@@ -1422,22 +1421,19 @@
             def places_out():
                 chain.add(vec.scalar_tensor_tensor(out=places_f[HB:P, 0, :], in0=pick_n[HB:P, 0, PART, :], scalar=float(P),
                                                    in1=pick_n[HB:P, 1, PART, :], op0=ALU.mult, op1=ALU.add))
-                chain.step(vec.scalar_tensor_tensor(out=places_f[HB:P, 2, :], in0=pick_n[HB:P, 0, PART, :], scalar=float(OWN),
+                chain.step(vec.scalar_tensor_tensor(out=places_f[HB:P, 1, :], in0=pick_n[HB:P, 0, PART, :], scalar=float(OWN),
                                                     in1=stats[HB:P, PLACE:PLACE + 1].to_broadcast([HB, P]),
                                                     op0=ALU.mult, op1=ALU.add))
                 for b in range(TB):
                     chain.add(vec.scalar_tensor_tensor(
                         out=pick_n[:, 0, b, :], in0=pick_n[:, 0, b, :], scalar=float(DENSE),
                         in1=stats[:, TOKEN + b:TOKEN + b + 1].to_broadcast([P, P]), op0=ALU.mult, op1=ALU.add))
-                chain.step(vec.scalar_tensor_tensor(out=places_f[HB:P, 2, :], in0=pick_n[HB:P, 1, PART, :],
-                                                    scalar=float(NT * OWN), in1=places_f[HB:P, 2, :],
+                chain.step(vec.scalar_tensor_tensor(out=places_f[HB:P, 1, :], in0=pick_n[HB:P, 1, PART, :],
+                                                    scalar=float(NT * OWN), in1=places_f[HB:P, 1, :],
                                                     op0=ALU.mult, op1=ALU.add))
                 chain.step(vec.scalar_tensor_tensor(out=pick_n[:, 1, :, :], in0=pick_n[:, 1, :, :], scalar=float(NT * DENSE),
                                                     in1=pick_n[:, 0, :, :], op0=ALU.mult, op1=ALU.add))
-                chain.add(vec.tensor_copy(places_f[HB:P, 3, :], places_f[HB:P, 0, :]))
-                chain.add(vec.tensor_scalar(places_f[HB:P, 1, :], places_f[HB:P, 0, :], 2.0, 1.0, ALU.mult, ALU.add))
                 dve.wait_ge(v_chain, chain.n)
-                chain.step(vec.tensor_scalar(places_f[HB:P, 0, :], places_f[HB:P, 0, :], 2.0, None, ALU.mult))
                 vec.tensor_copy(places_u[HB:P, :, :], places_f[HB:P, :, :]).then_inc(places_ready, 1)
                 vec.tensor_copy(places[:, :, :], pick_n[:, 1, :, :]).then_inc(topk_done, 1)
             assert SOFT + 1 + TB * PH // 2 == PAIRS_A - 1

Exercise objective
An exact reproduction of all the records is required.

Solution to this problem
@@ -1422,22 +1421,19 @@
             def places_out():
                 chain.add(vec.scalar_tensor_tensor(out=places_f[HB:P, 0, :], in0=pick_n[HB:P, 0, PART, :], scalar=float(P),
                                                    in1=pick_n[HB:P, 1, PART, :], op0=ALU.mult, op1=ALU.add))
-                chain.step(vec.scalar_tensor_tensor(out=places_f[HB:P, 2, :], in0=pick_n[HB:P, 0, PART, :], scalar=float(OWN),
+                chain.step(vec.scalar_tensor_tensor(out=places_f[HB:P, 1, :], in0=pick_n[HB:P, 0, PART, :], scalar=float(OWN),
                                                     in1=stats[HB:P, PLACE:PLACE + 1].to_broadcast([HB, P]),
                                                     op0=ALU.mult, op1=ALU.add))
                 for b in range(TB):
                     chain.add(vec.scalar_tensor_tensor(
                         out=pick_n[:, 0, b, :], in0=pick_n[:, 0, b, :], scalar=float(DENSE),
                         in1=stats[:, TOKEN + b:TOKEN + b + 1].to_broadcast([P, P]), op0=ALU.mult, op1=ALU.add))
-                chain.step(vec.scalar_tensor_tensor(out=places_f[HB:P, 2, :], in0=pick_n[HB:P, 1, PART, :],
-                                                    scalar=float(NT * OWN), in1=places_f[HB:P, 2, :],
+                chain.step(vec.scalar_tensor_tensor(out=places_f[HB:P, 1, :], in0=pick_n[HB:P, 1, PART, :],
+                                                    scalar=float(NT * OWN), in1=places_f[HB:P, 1, :],
                                                     op0=ALU.mult, op1=ALU.add))
                 chain.step(vec.scalar_tensor_tensor(out=pick_n[:, 1, :, :], in0=pick_n[:, 1, :, :], scalar=float(NT * DENSE),
                                                     in1=pick_n[:, 0, :, :], op0=ALU.mult, op1=ALU.add))
-                chain.add(vec.tensor_copy(places_f[HB:P, 3, :], places_f[HB:P, 0, :]))
-                chain.add(vec.tensor_scalar(places_f[HB:P, 1, :], places_f[HB:P, 0, :], 2.0, 1.0, ALU.mult, ALU.add))
                 dve.wait_ge(v_chain, chain.n)
-                chain.step(vec.tensor_scalar(places_f[HB:P, 0, :], places_f[HB:P, 0, :], 2.0, None, ALU.mult))
                 vec.tensor_copy(places_u[HB:P, :, :], places_f[HB:P, :, :]).then_inc(places_ready, 1)
                 vec.tensor_copy(places[:, :, :], pick_n[:, 1, :, :]).then_inc(topk_done, 1)
             assert SOFT + 1 + TB * PH // 2 == PAIRS_A - 1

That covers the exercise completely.